* **Problem requirements**:
Pull every line of the entries that has the word "else".
Start of Excerpted records
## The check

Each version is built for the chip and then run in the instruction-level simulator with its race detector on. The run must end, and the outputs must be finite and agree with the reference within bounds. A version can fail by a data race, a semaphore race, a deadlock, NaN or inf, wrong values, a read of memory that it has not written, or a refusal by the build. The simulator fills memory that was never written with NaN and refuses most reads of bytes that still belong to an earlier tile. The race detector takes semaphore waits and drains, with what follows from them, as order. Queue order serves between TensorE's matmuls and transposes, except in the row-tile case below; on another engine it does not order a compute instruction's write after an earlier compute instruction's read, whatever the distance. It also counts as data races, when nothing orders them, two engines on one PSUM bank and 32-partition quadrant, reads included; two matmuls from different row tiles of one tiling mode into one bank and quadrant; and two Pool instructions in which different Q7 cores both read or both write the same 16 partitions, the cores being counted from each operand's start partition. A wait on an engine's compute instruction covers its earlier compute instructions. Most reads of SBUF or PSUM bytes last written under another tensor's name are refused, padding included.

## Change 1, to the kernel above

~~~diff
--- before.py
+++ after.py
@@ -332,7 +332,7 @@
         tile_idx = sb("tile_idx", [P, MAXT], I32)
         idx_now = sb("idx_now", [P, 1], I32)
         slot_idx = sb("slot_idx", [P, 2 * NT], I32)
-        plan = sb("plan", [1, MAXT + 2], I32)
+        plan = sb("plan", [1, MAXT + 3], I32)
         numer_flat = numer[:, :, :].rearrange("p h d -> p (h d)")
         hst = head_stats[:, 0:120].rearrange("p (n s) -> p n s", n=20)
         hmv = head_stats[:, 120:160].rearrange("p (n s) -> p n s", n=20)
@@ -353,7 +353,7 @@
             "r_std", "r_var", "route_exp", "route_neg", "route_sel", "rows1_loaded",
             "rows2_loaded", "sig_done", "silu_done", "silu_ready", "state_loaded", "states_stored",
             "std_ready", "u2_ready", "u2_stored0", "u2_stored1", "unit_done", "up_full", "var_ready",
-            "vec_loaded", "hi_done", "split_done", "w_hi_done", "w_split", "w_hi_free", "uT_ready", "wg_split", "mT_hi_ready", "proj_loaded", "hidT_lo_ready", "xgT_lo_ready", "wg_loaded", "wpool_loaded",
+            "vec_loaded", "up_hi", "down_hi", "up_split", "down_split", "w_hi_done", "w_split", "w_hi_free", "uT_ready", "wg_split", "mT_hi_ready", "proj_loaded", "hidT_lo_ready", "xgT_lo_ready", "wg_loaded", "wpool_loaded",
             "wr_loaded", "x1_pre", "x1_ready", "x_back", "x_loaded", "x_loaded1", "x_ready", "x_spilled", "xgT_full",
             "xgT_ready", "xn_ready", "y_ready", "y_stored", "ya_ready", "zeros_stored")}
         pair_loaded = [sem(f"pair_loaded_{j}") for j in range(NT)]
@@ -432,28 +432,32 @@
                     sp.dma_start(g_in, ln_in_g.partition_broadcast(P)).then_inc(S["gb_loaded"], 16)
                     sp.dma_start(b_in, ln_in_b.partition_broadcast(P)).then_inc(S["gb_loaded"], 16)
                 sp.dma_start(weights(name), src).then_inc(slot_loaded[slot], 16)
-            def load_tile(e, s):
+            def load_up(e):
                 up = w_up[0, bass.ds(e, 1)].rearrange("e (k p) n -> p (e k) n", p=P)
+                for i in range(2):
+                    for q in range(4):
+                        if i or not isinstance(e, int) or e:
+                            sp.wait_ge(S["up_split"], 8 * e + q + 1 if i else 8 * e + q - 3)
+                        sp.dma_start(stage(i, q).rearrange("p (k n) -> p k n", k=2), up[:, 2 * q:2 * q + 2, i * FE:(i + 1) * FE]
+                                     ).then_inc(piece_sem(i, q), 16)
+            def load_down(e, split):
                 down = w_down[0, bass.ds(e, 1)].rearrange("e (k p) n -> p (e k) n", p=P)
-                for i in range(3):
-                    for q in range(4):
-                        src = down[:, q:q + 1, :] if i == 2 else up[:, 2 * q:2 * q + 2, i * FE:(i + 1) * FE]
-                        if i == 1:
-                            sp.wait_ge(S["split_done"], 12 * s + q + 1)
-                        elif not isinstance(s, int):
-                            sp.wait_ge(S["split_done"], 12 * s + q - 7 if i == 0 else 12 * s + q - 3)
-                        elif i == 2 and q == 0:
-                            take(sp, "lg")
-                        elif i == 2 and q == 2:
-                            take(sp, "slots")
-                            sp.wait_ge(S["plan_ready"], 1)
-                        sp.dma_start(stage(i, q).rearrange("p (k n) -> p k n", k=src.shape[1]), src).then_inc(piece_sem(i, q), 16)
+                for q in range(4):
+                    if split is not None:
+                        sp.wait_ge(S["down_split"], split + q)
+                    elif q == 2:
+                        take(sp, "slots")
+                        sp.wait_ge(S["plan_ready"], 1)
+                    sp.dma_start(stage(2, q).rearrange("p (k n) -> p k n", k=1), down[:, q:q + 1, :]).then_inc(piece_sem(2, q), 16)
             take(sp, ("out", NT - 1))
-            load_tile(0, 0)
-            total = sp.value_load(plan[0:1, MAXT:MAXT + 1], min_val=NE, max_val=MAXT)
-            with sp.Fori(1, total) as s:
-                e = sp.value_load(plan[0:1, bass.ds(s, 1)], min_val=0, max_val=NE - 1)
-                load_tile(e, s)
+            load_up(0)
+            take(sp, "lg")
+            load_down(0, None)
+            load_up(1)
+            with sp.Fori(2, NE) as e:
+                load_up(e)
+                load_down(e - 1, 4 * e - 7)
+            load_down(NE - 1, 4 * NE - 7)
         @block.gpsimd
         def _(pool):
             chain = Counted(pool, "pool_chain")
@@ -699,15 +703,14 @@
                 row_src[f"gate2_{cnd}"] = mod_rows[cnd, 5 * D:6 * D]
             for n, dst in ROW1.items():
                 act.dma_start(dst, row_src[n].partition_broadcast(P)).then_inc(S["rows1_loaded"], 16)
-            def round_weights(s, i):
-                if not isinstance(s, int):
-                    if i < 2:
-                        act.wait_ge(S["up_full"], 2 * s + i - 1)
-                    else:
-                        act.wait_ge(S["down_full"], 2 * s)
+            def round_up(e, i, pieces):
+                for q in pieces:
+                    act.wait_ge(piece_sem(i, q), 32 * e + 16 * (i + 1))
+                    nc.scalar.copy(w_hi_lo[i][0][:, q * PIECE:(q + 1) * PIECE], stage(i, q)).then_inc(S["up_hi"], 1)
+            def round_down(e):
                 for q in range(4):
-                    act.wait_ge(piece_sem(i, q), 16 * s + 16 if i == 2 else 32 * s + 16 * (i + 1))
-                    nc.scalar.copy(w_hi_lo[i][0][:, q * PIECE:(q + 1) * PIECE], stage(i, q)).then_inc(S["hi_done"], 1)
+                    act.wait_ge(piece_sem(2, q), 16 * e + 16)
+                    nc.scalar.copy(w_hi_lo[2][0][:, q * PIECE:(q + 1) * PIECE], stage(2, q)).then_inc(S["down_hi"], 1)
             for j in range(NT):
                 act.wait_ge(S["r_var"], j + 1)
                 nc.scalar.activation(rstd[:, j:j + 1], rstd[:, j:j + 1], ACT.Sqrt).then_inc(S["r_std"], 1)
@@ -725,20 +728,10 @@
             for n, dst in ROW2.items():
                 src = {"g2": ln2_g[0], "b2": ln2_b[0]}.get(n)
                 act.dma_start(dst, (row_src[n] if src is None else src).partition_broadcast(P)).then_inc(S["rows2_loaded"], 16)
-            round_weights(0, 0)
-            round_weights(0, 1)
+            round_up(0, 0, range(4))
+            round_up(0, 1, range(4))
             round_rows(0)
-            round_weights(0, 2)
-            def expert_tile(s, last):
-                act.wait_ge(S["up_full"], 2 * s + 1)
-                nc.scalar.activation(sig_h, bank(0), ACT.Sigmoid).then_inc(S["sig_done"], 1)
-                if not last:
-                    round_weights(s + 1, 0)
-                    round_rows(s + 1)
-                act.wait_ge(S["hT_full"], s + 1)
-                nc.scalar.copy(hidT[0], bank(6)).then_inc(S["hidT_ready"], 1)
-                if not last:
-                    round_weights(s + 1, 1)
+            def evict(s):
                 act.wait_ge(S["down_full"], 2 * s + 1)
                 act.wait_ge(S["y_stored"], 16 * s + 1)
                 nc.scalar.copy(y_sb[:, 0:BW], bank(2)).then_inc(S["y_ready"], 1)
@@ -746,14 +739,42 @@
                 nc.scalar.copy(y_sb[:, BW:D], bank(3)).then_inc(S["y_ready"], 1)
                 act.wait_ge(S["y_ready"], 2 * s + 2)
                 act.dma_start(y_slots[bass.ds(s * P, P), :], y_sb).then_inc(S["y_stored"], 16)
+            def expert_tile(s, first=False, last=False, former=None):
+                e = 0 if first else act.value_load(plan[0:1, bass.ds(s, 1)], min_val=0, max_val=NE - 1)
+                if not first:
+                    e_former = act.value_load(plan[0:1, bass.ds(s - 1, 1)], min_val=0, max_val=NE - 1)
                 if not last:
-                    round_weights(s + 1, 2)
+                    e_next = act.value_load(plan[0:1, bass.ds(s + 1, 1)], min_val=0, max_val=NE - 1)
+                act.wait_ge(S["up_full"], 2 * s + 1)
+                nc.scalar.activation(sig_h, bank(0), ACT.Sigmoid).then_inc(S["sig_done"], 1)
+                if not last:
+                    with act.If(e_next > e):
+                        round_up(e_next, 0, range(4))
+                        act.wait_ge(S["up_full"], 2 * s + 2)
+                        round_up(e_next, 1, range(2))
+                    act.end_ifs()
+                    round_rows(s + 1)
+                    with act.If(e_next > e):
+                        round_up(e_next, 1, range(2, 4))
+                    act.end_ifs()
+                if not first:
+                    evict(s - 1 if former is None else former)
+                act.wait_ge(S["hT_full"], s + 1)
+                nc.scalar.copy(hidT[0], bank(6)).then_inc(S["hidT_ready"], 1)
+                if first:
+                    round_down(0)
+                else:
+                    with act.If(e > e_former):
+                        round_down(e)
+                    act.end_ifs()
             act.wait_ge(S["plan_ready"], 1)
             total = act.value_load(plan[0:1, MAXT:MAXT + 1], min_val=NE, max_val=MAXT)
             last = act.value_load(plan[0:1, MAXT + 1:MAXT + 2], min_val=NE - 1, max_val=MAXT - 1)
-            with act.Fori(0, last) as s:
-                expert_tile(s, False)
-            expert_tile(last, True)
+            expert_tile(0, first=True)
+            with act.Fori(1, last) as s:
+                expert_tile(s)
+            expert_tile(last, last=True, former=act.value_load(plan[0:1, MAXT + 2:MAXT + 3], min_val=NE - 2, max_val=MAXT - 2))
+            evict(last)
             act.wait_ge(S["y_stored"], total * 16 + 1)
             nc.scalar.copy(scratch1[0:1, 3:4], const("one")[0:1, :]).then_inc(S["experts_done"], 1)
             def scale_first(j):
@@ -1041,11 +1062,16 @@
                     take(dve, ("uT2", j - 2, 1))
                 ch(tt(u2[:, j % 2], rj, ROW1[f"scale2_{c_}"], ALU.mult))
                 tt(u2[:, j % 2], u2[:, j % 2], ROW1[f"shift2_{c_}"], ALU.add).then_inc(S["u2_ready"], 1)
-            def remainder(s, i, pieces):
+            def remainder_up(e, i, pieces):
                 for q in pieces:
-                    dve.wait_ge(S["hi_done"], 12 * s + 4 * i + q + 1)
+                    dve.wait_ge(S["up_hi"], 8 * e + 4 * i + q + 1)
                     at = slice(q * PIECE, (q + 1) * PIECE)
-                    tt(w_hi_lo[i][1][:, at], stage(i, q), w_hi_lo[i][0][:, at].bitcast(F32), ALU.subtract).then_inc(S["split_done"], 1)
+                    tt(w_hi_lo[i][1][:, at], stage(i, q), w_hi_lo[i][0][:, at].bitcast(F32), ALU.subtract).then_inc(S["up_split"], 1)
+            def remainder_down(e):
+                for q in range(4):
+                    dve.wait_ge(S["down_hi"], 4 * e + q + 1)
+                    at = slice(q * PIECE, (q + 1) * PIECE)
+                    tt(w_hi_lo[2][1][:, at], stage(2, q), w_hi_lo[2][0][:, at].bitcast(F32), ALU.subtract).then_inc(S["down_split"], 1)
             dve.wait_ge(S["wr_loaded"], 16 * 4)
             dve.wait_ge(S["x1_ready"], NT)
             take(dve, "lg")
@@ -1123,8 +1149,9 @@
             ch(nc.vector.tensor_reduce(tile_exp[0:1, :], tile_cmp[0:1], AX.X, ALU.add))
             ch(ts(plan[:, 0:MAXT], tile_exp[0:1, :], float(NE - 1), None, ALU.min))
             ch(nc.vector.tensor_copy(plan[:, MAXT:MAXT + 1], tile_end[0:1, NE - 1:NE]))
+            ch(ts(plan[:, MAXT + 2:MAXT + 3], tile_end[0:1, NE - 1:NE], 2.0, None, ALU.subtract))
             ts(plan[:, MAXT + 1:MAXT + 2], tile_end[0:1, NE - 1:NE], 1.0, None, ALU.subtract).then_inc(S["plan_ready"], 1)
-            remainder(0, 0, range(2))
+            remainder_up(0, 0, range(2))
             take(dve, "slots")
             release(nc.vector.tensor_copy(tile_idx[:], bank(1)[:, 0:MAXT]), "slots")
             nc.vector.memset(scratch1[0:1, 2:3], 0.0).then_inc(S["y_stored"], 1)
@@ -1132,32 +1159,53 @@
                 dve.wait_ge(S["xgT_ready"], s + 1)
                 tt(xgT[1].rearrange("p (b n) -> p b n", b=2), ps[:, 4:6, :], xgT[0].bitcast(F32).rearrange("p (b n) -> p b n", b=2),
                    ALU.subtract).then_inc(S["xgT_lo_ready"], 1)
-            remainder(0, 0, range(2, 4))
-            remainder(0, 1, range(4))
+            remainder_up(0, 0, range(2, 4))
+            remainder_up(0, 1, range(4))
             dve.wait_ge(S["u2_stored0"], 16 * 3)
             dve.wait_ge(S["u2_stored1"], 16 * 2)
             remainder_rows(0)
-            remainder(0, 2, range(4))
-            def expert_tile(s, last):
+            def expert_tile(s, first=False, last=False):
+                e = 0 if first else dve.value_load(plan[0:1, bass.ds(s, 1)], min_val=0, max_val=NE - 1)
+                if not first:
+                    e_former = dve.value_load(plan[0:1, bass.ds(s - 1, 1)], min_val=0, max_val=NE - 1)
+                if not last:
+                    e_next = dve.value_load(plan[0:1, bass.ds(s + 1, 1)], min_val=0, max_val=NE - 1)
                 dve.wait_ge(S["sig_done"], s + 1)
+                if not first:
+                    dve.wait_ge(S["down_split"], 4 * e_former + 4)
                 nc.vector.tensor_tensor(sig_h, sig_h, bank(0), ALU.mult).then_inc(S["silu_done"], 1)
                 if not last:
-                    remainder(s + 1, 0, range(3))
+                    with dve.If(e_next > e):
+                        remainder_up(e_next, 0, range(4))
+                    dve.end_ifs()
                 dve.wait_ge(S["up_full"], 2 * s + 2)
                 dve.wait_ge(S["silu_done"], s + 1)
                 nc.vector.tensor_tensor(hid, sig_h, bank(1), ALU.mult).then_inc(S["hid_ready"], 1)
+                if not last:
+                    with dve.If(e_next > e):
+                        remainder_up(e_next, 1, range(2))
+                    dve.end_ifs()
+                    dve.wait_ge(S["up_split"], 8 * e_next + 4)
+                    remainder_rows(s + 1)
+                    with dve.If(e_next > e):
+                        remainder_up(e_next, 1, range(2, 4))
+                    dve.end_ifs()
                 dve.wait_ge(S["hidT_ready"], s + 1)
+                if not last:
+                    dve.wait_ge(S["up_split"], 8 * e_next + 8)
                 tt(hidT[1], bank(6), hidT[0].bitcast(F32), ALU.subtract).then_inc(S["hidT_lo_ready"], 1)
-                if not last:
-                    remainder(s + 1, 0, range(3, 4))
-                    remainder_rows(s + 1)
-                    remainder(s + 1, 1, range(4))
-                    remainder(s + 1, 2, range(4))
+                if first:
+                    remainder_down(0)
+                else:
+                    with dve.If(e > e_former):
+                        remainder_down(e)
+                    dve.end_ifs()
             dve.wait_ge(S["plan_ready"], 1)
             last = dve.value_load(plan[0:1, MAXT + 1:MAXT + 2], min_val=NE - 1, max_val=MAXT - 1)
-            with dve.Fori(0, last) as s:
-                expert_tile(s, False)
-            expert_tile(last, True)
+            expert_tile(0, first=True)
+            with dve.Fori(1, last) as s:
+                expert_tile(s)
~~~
End of Excerpted records
* **Output below**:
+                            sp.wait_ge(S["up_split"], 8 * e + q + 1 if i else 8 * e + q - 3)
-                        src = down[:, q:q + 1, :] if i == 2 else up[:, 2 * q:2 * q + 2, i * FE:(i + 1) * FE]
-                            sp.wait_ge(S["split_done"], 12 * s + q - 7 if i == 0 else 12 * s + q - 3)
-                    else:
-                    act.wait_ge(piece_sem(i, q), 16 * s + 16 if i == 2 else 32 * s + 16 * (i + 1))
                 act.dma_start(dst, (row_src[n] if src is None else src).partition_broadcast(P)).then_inc(S["rows2_loaded"], 16)
+                e = 0 if first else act.value_load(plan[0:1, bass.ds(s, 1)], min_val=0, max_val=NE - 1)
+                    evict(s - 1 if former is None else former)
+                else:
+                e = 0 if first else dve.value_load(plan[0:1, bass.ds(s, 1)], min_val=0, max_val=NE - 1)
+                else:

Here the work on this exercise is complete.